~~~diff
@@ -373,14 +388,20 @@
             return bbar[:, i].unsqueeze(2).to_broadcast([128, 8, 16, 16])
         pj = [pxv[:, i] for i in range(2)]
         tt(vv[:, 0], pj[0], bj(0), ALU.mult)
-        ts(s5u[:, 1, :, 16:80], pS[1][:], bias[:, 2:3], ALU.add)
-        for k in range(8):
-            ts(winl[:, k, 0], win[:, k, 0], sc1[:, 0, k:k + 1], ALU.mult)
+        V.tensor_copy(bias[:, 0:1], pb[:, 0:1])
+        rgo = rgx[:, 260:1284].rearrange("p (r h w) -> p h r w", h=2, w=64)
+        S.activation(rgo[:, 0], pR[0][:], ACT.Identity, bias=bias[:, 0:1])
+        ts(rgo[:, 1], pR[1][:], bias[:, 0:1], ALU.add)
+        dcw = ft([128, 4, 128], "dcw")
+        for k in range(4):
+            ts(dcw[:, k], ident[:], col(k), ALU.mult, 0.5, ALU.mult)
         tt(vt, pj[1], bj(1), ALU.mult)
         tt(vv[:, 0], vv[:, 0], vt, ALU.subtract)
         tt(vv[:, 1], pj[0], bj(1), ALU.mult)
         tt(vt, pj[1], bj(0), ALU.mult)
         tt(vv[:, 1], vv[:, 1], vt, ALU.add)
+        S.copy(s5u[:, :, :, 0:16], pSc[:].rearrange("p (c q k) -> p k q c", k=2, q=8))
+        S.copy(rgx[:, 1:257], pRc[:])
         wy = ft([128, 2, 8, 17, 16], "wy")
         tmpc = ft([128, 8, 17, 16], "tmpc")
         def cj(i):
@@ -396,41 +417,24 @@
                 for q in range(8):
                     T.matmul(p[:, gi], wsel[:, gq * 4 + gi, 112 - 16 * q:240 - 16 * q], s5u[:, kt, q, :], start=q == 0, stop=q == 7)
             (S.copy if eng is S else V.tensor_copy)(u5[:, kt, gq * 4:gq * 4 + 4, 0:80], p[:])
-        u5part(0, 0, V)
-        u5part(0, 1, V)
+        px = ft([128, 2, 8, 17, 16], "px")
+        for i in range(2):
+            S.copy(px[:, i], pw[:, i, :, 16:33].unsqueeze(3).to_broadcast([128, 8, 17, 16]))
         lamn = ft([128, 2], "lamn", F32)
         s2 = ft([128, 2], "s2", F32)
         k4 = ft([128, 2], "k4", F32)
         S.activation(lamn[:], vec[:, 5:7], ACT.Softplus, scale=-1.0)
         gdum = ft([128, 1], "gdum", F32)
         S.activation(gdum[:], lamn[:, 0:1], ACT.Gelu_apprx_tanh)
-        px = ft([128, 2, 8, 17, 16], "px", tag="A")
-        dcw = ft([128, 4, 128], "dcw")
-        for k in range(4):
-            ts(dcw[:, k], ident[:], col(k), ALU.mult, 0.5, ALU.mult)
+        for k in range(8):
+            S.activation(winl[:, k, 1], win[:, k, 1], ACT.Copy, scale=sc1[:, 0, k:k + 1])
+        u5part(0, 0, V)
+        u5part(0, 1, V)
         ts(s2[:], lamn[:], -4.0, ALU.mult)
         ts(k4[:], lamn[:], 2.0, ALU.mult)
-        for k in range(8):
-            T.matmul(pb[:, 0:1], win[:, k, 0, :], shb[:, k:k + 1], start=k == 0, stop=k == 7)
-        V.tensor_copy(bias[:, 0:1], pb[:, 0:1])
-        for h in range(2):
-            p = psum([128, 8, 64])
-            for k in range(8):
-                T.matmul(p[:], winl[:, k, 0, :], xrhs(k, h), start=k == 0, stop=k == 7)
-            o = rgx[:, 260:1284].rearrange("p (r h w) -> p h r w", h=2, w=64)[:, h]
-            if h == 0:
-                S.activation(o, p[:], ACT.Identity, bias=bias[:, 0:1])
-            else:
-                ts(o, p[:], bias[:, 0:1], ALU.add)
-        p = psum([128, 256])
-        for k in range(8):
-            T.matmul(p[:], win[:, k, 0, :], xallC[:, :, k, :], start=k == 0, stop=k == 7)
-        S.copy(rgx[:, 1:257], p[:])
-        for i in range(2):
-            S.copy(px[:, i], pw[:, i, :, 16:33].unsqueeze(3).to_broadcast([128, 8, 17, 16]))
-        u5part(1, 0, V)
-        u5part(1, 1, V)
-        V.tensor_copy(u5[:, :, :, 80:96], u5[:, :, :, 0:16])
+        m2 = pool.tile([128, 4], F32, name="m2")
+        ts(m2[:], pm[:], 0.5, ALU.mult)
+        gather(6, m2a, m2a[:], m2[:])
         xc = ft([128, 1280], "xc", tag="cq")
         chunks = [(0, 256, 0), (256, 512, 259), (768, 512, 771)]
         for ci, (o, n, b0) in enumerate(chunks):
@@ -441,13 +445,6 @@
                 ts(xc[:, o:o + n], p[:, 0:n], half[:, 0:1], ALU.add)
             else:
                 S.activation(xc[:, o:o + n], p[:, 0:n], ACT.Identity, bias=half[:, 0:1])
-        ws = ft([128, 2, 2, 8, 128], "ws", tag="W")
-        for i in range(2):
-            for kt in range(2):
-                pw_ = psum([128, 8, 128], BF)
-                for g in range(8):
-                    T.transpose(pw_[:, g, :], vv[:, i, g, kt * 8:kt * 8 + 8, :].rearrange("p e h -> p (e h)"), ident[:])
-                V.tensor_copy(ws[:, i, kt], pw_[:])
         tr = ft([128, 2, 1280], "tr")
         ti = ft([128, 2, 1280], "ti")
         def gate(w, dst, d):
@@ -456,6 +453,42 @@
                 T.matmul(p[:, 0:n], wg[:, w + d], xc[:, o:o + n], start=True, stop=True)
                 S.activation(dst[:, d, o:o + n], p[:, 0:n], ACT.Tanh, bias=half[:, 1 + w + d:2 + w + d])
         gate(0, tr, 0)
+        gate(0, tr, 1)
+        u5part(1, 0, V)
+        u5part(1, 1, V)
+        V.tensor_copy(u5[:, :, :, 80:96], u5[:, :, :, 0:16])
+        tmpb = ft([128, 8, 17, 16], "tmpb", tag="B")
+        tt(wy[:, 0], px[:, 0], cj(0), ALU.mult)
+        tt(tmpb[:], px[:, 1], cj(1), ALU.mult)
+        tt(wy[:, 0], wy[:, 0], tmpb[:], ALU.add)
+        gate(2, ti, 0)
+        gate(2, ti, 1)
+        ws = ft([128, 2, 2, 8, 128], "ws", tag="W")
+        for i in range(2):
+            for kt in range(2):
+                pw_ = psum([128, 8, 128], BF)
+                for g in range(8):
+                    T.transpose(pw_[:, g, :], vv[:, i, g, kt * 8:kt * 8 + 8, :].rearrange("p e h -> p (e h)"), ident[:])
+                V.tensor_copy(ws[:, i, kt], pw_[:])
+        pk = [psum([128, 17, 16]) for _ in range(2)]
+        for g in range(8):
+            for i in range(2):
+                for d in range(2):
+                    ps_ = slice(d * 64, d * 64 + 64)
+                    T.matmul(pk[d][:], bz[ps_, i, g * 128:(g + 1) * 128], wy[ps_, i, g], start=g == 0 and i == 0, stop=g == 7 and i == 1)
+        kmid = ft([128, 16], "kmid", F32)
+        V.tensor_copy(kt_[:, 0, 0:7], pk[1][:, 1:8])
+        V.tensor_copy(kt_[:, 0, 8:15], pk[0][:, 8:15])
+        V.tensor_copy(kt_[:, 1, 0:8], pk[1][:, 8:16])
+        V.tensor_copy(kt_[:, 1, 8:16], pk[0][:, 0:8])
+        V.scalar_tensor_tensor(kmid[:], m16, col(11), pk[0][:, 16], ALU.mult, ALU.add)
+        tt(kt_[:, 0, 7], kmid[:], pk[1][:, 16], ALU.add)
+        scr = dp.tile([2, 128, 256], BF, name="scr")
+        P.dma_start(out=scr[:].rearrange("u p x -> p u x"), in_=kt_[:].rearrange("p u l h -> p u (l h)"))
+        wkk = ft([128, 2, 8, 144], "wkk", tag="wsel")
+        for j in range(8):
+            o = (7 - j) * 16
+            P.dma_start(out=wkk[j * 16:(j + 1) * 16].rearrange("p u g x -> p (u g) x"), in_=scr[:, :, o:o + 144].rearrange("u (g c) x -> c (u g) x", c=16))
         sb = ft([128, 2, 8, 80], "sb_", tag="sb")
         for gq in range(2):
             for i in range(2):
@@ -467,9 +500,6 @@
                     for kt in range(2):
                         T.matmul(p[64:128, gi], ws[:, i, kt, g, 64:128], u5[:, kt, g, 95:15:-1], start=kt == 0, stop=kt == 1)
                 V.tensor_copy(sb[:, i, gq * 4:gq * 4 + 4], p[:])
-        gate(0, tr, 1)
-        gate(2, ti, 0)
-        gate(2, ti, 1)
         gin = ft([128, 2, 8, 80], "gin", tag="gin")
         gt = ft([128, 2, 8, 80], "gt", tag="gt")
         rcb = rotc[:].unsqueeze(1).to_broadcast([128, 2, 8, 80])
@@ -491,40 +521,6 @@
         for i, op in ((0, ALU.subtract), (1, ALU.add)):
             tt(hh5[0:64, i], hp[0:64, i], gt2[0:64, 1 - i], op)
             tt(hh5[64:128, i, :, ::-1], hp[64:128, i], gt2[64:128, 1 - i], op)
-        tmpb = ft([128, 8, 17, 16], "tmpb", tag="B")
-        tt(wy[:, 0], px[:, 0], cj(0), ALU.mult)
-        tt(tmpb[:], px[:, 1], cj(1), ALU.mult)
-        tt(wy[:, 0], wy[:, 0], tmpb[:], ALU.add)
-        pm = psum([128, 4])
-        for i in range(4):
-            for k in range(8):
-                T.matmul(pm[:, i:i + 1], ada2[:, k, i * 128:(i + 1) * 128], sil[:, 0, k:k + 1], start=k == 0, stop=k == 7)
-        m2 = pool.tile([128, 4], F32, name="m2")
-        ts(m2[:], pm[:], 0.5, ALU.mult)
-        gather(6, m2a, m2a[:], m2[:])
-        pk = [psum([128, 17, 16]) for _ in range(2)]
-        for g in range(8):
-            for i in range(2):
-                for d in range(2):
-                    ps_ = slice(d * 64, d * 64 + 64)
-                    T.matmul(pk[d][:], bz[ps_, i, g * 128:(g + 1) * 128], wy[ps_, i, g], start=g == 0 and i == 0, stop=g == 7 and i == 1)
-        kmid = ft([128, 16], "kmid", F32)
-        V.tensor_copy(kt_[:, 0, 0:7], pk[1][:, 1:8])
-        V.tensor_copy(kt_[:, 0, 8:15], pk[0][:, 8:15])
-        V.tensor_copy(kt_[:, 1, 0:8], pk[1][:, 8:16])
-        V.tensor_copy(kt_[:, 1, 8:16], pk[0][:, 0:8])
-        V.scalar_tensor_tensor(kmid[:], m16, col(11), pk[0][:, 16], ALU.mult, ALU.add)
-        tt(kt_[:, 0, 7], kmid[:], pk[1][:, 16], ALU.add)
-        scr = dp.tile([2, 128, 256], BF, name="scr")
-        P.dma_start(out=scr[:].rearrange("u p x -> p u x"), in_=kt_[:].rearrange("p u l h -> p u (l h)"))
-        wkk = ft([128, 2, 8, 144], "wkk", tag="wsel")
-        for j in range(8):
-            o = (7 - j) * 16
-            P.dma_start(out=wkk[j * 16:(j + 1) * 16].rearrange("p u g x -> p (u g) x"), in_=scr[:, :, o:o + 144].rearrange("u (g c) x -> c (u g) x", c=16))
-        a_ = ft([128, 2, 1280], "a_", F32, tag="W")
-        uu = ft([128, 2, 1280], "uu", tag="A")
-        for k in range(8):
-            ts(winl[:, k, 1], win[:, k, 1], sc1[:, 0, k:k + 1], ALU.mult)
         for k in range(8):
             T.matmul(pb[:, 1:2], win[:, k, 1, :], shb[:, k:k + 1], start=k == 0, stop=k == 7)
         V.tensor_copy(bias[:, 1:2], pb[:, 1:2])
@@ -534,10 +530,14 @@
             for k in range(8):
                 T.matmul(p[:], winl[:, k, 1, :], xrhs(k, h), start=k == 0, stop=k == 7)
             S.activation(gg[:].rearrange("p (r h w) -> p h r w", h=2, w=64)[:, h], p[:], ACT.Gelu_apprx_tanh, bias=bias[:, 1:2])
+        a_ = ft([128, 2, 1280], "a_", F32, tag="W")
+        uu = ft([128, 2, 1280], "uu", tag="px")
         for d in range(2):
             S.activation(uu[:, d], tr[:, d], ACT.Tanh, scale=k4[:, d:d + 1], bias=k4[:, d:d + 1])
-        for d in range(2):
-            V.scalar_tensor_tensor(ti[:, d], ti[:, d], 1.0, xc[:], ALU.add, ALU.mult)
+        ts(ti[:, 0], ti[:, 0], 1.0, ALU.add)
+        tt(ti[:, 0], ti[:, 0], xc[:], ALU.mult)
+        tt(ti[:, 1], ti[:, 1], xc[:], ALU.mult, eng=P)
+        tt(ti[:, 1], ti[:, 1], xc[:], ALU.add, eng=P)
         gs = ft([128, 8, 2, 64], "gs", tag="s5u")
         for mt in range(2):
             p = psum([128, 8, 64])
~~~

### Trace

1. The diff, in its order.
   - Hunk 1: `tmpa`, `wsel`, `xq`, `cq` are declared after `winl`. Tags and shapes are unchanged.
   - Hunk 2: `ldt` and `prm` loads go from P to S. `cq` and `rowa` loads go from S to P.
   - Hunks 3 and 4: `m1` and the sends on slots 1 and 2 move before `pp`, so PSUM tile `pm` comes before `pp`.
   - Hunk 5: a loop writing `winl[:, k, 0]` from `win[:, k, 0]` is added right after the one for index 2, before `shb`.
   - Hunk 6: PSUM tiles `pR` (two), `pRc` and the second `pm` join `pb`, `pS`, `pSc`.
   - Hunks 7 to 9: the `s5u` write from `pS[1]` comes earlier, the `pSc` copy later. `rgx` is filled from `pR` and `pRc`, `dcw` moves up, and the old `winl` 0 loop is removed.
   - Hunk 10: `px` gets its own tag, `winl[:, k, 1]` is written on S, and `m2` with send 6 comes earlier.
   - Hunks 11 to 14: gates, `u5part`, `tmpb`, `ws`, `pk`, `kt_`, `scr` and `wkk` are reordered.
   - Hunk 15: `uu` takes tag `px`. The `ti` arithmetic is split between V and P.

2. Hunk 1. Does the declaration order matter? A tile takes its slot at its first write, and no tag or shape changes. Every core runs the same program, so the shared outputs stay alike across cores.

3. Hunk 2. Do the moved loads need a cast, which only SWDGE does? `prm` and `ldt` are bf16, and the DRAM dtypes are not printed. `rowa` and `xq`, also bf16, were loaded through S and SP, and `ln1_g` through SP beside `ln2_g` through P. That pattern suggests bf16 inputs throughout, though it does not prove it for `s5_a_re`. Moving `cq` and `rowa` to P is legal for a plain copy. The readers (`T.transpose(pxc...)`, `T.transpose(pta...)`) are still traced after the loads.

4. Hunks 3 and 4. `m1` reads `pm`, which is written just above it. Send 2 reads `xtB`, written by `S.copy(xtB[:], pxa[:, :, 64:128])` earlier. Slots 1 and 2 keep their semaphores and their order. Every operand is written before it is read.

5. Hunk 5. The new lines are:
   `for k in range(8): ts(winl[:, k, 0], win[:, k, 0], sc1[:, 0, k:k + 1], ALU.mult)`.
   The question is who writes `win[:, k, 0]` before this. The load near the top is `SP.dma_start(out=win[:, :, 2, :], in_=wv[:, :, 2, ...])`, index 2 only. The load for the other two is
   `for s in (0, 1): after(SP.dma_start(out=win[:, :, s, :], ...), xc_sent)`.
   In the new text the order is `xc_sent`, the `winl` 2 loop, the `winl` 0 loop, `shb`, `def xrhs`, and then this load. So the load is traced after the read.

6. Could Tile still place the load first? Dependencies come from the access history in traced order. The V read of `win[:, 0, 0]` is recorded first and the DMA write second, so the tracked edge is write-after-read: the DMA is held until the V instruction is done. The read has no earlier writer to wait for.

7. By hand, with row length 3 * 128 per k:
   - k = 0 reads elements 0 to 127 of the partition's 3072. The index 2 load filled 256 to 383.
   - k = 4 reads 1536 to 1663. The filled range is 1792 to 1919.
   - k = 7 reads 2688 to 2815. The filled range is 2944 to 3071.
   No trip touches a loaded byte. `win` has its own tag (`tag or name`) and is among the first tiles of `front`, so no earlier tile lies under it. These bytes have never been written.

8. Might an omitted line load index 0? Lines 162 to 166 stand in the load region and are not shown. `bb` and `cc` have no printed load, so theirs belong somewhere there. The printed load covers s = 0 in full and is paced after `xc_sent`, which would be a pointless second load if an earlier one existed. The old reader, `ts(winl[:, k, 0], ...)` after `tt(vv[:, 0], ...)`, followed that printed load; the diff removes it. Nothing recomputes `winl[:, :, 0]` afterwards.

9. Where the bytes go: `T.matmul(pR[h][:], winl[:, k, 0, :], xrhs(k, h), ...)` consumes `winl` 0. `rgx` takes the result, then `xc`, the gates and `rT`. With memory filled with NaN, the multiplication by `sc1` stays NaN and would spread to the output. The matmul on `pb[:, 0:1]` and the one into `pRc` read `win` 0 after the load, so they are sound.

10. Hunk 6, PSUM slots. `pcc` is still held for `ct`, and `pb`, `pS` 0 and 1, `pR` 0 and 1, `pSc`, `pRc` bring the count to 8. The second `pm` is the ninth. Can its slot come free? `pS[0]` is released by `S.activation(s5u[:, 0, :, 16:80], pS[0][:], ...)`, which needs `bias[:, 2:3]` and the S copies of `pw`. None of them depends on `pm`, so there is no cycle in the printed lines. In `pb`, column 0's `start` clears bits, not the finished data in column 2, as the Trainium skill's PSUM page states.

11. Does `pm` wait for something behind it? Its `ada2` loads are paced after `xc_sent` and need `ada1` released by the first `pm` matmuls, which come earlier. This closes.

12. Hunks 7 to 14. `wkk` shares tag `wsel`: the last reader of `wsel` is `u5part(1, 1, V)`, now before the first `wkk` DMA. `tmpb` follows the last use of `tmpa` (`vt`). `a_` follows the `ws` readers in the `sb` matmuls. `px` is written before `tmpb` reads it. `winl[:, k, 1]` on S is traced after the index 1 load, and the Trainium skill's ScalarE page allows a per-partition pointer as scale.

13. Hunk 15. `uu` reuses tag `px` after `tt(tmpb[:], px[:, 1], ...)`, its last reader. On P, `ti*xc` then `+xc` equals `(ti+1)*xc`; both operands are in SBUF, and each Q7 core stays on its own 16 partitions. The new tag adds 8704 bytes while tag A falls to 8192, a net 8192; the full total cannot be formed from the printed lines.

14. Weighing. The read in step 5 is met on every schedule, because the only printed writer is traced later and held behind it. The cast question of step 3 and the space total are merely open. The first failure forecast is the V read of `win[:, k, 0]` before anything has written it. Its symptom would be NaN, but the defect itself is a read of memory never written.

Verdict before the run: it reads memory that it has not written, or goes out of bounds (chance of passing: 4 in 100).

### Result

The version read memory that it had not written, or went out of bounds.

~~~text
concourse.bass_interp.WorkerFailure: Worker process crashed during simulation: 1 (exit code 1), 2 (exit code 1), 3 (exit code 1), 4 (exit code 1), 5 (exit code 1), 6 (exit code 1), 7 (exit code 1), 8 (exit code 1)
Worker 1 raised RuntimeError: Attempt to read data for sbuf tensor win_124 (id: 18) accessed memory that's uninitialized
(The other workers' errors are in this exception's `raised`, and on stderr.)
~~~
· · · ·
**Task objective:**
Give the number of lines in the records where the word "raised" occurs, and add nothing.

**Exercise result:**
2